- [YOUR ASSIGNMENT]: Select the lines below containing the word "finished".

(PROVIDED DATA)

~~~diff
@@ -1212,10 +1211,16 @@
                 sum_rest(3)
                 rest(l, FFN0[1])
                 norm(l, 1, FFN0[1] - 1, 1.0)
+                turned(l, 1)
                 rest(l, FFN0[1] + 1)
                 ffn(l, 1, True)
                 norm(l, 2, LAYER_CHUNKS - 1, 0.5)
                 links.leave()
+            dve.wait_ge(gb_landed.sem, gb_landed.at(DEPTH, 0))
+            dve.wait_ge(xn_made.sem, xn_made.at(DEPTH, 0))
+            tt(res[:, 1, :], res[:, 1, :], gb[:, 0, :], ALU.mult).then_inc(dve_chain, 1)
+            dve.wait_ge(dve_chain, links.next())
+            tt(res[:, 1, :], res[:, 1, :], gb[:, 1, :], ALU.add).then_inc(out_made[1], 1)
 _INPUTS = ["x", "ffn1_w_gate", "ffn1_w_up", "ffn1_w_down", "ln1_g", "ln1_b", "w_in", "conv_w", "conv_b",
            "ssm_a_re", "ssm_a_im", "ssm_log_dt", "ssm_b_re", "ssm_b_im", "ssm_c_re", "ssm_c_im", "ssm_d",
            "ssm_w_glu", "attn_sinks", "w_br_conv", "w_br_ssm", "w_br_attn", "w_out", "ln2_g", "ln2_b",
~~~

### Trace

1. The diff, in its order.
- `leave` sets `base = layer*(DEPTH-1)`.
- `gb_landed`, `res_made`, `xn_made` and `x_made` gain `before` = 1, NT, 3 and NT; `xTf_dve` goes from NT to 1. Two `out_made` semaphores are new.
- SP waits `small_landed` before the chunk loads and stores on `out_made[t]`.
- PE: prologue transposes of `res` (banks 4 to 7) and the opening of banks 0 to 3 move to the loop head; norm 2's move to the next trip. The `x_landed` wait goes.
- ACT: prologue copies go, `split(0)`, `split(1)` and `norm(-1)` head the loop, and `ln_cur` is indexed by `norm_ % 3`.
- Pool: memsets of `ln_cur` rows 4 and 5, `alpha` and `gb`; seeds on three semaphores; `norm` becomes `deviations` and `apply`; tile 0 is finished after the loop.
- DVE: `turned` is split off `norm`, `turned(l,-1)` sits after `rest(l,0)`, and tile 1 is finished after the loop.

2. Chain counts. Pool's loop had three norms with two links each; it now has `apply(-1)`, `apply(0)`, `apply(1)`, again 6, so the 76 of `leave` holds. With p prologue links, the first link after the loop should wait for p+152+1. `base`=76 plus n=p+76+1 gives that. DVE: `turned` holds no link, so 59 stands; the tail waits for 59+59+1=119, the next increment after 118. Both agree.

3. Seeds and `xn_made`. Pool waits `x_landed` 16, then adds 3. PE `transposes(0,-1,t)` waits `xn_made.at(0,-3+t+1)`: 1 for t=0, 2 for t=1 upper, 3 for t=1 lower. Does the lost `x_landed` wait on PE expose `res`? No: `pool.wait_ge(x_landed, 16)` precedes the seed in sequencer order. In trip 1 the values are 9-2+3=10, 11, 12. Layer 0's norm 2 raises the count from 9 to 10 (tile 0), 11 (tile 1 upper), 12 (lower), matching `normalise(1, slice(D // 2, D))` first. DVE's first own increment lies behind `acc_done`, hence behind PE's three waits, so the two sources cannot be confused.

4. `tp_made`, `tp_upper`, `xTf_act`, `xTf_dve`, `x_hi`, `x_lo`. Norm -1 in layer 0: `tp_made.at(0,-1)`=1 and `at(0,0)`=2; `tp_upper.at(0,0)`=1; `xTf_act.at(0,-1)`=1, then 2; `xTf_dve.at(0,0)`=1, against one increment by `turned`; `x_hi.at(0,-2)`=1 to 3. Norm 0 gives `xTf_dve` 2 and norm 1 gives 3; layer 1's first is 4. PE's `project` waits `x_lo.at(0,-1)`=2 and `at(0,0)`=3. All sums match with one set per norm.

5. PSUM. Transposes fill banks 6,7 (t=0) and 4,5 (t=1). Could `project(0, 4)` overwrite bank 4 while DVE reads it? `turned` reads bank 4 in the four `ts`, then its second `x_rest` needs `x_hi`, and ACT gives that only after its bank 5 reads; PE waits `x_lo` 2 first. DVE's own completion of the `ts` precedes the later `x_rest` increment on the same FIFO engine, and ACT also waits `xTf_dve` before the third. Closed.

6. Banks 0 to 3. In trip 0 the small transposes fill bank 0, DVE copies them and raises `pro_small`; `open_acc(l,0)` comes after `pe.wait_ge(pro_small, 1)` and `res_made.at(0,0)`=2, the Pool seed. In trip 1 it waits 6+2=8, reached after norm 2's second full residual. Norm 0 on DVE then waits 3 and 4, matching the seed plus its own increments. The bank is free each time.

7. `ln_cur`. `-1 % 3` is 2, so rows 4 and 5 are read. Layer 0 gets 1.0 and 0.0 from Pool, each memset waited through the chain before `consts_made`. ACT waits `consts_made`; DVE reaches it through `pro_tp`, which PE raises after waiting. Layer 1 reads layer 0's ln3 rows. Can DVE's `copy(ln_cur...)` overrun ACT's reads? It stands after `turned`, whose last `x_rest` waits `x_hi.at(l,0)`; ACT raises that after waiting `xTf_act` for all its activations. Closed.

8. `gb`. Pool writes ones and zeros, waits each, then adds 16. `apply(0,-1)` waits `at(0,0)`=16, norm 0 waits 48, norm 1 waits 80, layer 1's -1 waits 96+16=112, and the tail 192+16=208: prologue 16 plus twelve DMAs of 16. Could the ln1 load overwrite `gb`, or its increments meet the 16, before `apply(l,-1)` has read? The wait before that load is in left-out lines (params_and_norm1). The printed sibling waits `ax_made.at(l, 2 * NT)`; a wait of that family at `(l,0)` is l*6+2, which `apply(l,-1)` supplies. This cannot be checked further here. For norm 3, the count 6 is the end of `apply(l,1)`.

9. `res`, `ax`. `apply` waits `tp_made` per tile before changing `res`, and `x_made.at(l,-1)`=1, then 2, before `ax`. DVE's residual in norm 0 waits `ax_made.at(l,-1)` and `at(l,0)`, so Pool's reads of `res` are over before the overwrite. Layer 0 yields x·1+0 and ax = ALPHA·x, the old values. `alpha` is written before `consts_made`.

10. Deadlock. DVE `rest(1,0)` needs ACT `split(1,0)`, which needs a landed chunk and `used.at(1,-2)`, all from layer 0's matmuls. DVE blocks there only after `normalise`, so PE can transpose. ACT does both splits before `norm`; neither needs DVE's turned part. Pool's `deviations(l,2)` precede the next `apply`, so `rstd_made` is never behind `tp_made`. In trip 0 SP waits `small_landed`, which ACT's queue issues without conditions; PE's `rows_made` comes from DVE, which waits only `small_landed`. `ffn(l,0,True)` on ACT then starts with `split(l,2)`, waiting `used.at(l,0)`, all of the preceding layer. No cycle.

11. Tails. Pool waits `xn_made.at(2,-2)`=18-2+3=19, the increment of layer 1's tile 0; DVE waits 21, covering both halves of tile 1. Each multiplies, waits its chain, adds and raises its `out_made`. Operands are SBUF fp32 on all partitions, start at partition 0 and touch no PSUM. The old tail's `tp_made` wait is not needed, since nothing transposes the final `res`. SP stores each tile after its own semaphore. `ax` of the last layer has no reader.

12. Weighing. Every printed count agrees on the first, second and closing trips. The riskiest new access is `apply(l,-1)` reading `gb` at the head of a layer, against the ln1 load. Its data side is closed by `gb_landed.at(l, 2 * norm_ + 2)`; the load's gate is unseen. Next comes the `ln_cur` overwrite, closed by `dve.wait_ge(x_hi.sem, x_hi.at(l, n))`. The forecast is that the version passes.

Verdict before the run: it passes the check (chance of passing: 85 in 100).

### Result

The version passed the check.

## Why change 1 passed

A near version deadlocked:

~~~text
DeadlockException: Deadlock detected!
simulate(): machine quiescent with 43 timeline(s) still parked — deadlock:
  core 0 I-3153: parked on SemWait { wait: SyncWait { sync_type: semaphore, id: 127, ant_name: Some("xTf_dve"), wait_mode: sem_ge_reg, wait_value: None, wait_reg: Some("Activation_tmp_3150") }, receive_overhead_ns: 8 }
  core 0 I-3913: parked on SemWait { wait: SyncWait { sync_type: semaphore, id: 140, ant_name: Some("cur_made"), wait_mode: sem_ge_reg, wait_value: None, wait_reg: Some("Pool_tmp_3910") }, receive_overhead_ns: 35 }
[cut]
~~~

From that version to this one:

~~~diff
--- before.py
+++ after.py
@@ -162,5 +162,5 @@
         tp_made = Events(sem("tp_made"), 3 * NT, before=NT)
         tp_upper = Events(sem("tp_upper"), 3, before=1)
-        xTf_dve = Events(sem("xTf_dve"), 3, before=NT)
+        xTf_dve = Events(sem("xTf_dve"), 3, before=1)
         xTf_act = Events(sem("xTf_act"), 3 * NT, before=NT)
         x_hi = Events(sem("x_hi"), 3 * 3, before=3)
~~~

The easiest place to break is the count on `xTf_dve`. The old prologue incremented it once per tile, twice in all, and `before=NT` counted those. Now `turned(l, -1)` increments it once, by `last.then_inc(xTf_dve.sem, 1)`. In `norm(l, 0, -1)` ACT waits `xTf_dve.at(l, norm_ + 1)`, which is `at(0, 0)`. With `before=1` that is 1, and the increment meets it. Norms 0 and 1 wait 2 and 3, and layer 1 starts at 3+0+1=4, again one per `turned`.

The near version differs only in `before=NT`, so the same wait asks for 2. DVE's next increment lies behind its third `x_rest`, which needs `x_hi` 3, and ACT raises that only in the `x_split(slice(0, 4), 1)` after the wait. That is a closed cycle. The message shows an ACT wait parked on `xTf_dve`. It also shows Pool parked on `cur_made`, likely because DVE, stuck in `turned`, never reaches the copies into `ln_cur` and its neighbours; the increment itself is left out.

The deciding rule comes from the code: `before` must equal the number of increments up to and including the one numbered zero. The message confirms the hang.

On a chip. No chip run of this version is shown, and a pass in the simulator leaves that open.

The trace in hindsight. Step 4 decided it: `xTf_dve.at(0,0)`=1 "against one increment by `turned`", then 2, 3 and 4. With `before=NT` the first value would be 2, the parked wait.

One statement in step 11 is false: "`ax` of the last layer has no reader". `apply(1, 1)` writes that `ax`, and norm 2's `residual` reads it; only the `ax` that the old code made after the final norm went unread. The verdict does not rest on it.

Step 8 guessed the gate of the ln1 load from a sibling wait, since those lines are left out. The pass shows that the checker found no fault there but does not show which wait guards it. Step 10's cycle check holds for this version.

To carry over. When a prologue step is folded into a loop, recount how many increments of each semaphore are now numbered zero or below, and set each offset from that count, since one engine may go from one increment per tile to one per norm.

(End PROVIDED DATA)
(PROVIDED DATA)

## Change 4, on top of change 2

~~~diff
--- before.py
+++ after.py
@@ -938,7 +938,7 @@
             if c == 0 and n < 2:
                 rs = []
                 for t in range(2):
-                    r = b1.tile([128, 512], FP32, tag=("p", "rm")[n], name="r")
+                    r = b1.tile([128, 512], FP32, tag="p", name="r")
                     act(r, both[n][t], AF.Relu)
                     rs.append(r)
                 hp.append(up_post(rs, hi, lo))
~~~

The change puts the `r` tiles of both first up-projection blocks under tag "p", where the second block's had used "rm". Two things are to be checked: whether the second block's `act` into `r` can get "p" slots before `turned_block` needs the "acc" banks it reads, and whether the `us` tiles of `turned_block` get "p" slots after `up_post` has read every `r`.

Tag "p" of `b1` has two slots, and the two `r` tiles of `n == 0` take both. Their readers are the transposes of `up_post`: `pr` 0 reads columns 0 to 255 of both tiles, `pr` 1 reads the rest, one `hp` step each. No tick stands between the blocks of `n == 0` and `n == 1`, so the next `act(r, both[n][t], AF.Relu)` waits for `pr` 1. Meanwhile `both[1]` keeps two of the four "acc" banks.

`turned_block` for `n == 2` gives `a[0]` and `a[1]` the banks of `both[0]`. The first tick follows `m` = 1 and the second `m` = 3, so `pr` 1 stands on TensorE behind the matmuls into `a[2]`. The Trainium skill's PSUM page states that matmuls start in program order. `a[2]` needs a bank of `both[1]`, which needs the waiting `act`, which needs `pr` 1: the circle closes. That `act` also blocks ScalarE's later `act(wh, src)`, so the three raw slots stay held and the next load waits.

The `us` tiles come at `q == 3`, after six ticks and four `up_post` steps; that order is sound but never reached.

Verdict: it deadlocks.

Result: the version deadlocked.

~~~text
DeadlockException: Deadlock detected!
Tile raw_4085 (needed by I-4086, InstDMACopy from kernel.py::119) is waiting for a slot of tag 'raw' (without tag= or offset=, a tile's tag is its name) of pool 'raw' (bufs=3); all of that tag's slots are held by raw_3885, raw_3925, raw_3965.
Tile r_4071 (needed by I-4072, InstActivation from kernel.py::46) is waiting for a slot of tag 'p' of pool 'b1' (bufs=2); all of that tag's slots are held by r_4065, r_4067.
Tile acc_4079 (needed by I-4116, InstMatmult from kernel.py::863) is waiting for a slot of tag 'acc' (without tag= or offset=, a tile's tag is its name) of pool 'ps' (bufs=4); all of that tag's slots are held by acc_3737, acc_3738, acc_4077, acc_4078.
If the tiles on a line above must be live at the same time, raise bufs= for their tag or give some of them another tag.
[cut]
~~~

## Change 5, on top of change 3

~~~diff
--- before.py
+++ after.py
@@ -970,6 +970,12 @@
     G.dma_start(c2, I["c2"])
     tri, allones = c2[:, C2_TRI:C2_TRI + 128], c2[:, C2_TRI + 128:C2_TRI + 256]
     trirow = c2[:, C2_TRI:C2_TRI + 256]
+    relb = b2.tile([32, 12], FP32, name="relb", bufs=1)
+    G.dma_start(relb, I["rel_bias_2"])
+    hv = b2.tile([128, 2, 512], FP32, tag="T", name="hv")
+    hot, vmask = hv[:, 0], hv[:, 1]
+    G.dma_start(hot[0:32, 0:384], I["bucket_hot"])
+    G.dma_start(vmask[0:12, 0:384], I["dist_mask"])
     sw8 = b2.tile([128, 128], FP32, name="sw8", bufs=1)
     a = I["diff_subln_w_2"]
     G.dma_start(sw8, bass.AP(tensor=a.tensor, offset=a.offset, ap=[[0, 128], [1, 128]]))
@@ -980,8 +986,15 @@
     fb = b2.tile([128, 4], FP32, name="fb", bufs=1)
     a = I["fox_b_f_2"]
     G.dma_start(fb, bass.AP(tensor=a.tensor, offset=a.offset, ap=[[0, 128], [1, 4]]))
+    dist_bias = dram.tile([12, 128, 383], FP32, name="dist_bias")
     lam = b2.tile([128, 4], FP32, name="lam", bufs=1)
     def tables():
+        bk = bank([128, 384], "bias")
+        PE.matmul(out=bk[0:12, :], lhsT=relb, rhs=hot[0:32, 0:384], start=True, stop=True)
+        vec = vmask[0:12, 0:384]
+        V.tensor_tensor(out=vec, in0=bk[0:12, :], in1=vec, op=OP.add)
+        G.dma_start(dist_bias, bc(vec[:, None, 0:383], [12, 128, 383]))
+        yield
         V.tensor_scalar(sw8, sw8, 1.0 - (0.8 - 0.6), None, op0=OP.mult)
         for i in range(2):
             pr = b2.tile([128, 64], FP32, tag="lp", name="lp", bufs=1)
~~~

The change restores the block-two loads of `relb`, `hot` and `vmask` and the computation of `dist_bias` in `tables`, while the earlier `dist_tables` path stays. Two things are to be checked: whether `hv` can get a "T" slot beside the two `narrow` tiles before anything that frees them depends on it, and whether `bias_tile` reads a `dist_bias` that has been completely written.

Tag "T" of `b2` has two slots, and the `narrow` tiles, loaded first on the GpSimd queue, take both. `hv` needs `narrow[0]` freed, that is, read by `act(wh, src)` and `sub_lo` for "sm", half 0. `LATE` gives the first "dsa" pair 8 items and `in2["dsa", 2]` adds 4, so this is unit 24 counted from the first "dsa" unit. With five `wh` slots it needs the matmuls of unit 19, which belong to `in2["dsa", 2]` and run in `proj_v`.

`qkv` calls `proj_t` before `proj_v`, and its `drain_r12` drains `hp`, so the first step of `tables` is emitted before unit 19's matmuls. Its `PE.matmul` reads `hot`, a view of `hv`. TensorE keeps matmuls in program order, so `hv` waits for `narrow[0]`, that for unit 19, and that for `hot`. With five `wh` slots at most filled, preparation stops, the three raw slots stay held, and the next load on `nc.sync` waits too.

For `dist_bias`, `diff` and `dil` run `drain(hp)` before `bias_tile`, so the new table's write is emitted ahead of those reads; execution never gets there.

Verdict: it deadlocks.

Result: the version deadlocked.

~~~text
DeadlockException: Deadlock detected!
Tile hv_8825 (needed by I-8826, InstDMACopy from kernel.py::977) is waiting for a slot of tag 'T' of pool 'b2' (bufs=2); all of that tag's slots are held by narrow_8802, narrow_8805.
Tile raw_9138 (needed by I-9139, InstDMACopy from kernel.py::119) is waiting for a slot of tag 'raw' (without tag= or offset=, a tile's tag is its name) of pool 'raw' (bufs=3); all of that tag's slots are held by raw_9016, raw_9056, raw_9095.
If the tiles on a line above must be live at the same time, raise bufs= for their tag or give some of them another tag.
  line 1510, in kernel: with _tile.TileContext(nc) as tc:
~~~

(End PROVIDED DATA)
(PROVIDED DATA)

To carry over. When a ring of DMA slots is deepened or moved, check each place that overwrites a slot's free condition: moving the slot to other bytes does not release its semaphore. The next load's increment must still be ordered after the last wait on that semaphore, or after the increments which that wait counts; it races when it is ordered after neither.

(End PROVIDED DATA)

- [EXPECTED ANSWER]:
- Pool: memsets of `ln_cur` rows 4 and 5, `alpha` and `gb`; seeds on three semaphores; `norm` becomes `deviations` and `apply`; tile 0 is finished after the loop.
- DVE: `turned` is split off `norm`, `turned(l,-1)` sits after `rest(l,0)`, and tile 1 is finished after the loop.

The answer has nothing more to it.